BRIEF:
Where a line of the records holds the string "Each", copy that line.

DATA FOR THIS EXERCISE Block Start

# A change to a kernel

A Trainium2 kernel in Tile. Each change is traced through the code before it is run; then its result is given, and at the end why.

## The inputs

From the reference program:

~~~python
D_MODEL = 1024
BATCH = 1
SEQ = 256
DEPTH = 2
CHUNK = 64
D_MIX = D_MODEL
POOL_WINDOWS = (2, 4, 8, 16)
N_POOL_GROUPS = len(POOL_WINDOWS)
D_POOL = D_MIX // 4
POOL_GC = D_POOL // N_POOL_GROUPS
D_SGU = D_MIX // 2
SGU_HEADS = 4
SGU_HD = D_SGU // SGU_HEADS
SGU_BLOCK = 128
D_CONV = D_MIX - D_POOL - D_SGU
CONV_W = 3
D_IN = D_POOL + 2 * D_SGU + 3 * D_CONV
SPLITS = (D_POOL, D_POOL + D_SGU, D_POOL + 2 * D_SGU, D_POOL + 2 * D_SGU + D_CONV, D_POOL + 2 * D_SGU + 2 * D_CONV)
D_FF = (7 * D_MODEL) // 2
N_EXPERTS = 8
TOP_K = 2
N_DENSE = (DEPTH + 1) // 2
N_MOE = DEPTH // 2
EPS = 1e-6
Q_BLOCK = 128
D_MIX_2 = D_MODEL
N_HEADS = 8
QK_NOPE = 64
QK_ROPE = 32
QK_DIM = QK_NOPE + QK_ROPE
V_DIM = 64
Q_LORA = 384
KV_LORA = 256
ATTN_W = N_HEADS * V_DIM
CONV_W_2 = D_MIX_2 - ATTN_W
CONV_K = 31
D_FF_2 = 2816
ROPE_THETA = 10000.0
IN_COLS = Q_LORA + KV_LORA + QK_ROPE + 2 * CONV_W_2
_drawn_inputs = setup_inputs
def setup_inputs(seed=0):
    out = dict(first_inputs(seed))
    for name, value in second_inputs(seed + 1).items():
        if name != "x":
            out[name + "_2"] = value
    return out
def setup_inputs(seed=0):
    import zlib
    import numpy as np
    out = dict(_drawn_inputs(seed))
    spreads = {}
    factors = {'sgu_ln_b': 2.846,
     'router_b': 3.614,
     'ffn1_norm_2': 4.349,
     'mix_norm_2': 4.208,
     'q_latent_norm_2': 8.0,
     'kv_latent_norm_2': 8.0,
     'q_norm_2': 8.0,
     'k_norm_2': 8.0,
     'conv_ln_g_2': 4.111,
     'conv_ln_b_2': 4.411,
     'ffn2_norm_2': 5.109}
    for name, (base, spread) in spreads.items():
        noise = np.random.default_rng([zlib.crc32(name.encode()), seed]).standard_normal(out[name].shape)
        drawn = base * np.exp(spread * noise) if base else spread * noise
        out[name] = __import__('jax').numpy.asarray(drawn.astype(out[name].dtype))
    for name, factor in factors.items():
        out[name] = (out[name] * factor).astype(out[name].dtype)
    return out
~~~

DATA FOR THIS EXERCISE Block End
DATA FOR THIS EXERCISE Block Start

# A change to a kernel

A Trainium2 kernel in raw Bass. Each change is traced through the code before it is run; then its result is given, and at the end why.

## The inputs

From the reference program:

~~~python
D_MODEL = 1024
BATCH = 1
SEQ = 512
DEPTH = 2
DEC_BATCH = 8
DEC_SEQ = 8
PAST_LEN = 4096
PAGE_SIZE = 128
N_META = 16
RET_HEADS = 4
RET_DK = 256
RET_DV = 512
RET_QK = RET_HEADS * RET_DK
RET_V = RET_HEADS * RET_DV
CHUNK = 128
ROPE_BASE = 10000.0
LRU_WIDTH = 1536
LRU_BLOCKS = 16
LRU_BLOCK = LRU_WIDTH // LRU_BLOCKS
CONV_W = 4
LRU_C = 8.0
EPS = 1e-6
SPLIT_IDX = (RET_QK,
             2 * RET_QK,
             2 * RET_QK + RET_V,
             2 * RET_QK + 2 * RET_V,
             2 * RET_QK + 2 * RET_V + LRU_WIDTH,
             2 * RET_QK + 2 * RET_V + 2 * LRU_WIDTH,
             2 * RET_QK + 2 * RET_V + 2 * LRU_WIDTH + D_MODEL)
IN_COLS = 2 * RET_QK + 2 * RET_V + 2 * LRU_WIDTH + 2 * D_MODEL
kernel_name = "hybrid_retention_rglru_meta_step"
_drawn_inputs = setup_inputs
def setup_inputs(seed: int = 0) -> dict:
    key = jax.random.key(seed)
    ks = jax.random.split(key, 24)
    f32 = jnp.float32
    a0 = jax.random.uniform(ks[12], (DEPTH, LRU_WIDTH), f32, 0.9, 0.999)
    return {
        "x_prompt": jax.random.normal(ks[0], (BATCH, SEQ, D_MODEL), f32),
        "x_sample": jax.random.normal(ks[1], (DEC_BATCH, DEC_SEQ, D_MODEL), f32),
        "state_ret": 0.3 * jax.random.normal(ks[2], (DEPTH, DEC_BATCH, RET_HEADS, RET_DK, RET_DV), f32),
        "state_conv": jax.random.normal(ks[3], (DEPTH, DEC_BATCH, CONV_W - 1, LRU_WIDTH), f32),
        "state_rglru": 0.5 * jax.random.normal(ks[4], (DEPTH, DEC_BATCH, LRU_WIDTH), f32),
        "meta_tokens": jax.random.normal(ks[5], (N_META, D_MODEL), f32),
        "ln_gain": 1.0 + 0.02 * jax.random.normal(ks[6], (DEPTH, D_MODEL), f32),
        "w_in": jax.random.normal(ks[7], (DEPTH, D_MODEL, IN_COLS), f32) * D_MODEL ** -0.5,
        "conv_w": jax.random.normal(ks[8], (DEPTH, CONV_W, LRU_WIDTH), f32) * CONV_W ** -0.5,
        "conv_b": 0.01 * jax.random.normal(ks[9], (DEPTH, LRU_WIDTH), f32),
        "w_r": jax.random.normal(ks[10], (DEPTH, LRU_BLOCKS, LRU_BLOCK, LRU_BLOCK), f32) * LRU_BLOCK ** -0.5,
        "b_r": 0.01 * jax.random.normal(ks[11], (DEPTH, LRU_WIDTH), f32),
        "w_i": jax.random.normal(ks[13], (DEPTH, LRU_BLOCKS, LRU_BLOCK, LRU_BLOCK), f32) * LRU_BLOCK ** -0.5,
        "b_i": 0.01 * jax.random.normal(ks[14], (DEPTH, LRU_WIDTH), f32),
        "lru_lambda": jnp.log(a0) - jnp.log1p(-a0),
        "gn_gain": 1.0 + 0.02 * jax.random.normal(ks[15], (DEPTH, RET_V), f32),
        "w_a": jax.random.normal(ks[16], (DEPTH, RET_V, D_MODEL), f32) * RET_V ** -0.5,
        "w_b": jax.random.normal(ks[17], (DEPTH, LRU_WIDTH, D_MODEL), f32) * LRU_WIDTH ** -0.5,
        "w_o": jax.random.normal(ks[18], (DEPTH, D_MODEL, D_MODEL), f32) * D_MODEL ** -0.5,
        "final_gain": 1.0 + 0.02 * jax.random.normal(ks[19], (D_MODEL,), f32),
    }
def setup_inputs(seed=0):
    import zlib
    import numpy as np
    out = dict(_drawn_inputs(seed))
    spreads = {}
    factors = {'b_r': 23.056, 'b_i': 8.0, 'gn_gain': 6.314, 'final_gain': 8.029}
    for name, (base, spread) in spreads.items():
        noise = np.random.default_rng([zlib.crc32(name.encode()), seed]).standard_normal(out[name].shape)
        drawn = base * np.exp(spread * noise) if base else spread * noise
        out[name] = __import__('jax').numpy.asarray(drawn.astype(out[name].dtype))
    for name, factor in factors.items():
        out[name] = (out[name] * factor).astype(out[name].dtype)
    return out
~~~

DATA FOR THIS EXERCISE Block End
DATA FOR THIS EXERCISE Block Start

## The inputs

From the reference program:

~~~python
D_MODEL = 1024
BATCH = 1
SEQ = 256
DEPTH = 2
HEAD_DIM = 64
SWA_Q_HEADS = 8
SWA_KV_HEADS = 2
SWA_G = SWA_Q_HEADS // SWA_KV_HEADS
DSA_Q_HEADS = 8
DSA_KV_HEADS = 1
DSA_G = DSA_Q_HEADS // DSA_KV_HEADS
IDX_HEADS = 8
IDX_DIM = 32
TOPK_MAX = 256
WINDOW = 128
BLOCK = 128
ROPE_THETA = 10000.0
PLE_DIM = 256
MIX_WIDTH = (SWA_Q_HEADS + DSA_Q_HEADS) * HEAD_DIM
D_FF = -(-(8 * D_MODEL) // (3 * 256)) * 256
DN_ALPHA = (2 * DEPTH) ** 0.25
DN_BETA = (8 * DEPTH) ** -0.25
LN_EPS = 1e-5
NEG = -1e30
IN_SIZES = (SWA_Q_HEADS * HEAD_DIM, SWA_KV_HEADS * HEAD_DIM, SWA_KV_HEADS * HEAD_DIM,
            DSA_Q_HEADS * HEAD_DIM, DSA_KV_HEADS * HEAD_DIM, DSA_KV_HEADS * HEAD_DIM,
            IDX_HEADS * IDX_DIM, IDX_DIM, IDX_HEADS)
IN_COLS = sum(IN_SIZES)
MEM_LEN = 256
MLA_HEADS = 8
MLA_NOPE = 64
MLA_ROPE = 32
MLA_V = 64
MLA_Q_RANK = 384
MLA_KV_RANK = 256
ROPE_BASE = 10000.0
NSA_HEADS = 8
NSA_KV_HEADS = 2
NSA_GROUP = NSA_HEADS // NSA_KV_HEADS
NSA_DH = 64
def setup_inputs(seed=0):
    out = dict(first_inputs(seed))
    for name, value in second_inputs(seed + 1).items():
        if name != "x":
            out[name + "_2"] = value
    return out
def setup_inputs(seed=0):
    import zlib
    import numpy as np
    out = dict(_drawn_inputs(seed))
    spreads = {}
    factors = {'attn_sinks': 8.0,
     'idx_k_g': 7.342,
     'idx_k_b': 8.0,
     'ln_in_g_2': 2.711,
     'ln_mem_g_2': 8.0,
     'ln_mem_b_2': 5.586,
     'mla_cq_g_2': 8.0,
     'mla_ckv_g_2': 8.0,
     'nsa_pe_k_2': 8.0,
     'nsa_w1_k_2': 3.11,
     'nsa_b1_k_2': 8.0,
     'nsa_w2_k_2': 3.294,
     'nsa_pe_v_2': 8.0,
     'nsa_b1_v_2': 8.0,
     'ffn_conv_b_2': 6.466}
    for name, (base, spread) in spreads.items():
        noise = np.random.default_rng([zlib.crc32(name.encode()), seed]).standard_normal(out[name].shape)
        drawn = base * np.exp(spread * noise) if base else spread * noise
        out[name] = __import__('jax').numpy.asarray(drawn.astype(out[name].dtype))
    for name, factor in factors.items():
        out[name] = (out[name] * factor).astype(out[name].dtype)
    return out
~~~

DATA FOR THIS EXERCISE Block End

SOLVED EXERCISE:
A Trainium2 kernel in Tile. Each change is traced through the code before it is run; then its result is given, and at the end why.
A Trainium2 kernel in raw Bass. Each change is traced through the code before it is run; then its result is given, and at the end why.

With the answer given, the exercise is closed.